__Instructions for the task__: Can you restate the lines of the entries below, word for word, from the first one through the line that includes "from concourse import mybir"?

__Records supplied__:
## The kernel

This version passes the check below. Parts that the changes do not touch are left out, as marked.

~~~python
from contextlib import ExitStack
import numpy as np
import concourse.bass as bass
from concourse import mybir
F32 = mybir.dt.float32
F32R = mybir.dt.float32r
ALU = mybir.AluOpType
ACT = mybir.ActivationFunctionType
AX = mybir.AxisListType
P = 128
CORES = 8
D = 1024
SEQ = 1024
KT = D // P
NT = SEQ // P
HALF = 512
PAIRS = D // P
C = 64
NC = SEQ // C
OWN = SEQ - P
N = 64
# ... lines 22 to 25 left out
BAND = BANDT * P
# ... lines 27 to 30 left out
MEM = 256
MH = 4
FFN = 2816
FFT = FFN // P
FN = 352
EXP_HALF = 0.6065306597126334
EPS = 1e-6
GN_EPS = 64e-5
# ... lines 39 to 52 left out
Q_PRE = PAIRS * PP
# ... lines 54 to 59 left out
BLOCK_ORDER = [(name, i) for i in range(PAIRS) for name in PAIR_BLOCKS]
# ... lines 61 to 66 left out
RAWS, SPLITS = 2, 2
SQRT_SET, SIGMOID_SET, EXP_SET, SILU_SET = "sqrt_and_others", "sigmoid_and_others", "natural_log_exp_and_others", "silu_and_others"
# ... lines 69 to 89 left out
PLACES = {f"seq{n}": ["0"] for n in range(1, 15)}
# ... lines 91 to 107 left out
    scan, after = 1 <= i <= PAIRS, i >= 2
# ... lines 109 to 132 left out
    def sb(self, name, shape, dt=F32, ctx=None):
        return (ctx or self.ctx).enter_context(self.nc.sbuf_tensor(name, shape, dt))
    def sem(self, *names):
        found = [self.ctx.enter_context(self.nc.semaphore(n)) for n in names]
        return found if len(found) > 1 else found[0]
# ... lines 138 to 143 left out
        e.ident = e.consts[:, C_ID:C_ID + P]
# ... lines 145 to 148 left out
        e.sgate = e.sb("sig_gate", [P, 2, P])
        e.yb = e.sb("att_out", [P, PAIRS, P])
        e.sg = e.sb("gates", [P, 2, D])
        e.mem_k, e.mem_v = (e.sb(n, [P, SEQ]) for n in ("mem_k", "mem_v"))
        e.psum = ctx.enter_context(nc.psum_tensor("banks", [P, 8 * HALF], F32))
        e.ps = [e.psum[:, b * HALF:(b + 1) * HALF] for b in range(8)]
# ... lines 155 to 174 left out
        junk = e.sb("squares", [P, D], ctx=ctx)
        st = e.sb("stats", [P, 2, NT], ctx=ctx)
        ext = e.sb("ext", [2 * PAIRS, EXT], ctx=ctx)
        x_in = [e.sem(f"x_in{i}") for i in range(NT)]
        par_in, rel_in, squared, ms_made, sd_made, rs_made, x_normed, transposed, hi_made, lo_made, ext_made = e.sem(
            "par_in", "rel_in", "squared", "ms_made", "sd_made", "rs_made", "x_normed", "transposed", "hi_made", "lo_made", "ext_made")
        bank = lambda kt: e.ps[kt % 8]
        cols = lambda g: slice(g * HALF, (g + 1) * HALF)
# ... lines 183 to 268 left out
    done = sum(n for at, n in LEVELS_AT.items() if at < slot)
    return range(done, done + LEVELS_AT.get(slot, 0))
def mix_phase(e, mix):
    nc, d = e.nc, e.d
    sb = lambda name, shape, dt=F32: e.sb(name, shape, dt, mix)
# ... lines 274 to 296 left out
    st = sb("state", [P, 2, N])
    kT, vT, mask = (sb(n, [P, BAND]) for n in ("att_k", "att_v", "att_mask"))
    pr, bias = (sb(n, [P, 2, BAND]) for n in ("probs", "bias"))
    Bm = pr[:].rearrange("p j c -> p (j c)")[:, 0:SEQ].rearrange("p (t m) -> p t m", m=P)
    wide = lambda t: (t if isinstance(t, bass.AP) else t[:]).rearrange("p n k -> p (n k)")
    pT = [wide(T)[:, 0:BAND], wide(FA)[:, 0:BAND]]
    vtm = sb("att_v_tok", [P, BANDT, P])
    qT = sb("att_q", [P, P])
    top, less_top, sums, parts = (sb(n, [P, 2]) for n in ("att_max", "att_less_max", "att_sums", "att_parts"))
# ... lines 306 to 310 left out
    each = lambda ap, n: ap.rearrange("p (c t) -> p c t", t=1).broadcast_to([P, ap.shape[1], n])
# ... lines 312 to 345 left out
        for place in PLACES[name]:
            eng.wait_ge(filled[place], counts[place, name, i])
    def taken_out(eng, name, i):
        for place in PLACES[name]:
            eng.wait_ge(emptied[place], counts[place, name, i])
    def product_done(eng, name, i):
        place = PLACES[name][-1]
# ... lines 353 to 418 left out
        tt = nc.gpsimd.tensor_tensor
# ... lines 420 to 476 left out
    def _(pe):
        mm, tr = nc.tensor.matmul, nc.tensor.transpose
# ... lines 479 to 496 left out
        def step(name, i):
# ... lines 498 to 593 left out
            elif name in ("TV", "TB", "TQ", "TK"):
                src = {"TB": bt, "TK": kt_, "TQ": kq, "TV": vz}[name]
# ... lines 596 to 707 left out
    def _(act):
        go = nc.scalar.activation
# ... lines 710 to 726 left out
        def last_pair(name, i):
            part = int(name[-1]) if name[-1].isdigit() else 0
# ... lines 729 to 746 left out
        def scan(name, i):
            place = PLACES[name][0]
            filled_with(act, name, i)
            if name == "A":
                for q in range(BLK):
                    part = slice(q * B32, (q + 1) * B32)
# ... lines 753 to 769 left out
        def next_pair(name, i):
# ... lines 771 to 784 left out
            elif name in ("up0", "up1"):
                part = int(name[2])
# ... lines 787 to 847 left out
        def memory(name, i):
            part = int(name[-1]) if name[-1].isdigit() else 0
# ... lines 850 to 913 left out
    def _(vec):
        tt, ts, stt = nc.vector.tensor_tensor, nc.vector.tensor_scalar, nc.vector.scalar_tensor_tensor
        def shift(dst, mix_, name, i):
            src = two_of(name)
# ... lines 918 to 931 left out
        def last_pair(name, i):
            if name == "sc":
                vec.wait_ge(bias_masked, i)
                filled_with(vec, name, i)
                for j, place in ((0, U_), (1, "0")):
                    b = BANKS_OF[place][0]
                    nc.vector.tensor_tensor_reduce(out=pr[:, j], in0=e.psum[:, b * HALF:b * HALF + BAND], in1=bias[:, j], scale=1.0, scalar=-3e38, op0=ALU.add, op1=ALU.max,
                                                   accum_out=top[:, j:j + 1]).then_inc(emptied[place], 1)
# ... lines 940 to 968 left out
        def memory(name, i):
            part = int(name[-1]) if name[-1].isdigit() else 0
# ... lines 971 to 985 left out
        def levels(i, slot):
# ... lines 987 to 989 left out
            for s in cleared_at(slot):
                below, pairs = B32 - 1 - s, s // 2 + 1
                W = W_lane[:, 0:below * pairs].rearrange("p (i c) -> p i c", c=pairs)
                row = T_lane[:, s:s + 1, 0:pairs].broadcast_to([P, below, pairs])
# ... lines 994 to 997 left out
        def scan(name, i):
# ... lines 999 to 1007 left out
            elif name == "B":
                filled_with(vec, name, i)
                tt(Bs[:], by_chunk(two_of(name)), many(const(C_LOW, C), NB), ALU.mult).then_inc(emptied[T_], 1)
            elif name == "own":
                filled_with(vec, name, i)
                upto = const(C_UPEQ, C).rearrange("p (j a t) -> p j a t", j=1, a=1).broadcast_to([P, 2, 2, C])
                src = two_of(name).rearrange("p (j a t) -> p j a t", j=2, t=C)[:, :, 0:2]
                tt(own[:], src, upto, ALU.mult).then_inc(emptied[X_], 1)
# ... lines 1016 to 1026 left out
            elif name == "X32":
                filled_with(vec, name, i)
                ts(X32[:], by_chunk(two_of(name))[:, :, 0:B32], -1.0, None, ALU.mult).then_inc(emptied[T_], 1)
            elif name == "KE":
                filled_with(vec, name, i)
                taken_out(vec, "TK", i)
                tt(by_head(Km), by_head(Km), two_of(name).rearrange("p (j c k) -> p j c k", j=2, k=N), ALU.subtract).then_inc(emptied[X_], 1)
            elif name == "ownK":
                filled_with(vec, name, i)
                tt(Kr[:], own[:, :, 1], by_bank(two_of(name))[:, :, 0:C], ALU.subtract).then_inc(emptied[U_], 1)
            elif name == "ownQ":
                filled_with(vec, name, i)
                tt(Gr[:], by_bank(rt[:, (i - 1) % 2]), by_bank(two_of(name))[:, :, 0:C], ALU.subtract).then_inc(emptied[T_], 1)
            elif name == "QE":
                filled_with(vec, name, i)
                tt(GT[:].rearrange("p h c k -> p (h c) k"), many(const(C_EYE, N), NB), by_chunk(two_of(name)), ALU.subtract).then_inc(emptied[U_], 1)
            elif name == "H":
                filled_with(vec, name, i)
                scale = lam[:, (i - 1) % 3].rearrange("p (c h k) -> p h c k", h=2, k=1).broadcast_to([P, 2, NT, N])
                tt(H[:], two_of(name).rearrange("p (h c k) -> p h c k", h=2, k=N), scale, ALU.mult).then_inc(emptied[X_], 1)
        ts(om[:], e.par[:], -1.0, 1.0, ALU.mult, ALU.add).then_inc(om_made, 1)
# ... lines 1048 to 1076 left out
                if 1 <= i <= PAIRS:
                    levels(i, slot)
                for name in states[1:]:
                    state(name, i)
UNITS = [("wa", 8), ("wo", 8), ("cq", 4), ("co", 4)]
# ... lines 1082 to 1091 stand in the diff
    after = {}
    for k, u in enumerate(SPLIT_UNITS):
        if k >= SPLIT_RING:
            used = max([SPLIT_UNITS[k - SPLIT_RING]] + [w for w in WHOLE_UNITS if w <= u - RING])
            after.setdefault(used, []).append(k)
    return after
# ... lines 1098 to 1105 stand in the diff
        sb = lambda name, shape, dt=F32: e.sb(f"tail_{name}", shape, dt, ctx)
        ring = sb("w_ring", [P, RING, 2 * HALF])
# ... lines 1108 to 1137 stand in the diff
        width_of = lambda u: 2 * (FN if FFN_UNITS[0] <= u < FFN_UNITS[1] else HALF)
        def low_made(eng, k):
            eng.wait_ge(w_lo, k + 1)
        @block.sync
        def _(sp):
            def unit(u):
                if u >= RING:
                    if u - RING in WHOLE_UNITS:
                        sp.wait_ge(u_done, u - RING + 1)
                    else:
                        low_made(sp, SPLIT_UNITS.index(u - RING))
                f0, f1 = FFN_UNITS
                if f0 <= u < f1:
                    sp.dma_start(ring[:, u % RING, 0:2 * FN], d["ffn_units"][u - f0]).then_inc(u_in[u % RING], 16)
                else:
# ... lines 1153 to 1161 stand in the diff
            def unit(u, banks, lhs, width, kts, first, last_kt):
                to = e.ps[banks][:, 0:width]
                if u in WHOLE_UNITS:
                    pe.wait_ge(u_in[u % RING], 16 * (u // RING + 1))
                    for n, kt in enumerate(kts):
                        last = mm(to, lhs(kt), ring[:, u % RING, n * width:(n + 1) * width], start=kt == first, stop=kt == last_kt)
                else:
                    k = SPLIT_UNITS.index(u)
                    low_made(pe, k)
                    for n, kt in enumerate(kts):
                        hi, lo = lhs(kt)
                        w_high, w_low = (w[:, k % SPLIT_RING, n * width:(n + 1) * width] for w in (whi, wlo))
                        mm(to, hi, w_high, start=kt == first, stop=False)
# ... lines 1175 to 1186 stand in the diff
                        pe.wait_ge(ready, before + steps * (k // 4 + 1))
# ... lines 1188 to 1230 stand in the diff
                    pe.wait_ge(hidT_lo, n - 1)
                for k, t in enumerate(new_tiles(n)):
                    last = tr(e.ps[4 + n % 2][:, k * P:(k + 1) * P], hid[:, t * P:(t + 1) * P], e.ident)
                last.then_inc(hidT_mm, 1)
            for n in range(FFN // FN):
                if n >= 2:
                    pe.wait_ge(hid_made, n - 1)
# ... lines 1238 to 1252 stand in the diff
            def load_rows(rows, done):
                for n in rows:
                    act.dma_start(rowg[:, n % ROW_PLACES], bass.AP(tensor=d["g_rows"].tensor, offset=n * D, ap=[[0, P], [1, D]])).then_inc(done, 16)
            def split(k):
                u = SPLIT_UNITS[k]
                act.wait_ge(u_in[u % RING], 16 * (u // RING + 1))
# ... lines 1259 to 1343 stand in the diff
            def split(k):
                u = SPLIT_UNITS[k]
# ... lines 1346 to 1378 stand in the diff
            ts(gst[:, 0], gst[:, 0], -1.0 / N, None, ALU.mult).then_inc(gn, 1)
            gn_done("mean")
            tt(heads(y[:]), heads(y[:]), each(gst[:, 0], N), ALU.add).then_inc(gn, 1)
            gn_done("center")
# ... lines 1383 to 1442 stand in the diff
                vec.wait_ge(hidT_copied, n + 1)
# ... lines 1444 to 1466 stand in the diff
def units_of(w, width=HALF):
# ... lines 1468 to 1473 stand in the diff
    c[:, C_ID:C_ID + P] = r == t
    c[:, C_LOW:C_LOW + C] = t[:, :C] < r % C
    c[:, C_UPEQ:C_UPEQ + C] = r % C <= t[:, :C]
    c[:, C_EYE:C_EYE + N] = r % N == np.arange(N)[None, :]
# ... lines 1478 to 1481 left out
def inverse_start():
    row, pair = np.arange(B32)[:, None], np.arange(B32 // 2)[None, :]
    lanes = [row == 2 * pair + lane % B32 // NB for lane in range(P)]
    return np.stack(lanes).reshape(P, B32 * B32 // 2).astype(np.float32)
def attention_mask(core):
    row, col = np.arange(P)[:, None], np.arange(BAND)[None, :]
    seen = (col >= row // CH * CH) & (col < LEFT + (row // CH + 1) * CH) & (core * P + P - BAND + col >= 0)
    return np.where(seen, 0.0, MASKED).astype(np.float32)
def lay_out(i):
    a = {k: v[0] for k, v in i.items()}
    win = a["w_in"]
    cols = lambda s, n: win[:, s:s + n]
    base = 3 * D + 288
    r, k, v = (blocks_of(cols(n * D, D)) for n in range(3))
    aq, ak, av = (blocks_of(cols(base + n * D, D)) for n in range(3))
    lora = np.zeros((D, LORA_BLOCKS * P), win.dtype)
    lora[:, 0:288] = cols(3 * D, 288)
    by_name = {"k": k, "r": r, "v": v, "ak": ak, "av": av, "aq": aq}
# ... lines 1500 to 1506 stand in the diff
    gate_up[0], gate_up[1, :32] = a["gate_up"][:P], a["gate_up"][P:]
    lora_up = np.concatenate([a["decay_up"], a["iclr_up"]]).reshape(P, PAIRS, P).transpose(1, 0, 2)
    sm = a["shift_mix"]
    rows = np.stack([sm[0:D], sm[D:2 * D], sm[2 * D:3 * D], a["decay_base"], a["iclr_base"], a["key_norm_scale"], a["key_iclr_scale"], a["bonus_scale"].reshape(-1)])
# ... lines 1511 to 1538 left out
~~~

__Expected answer__:
## The kernel

This version passes the check below. Parts that the changes do not touch are left out, as marked.

~~~python
from contextlib import ExitStack
import numpy as np
import concourse.bass as bass
from concourse import mybir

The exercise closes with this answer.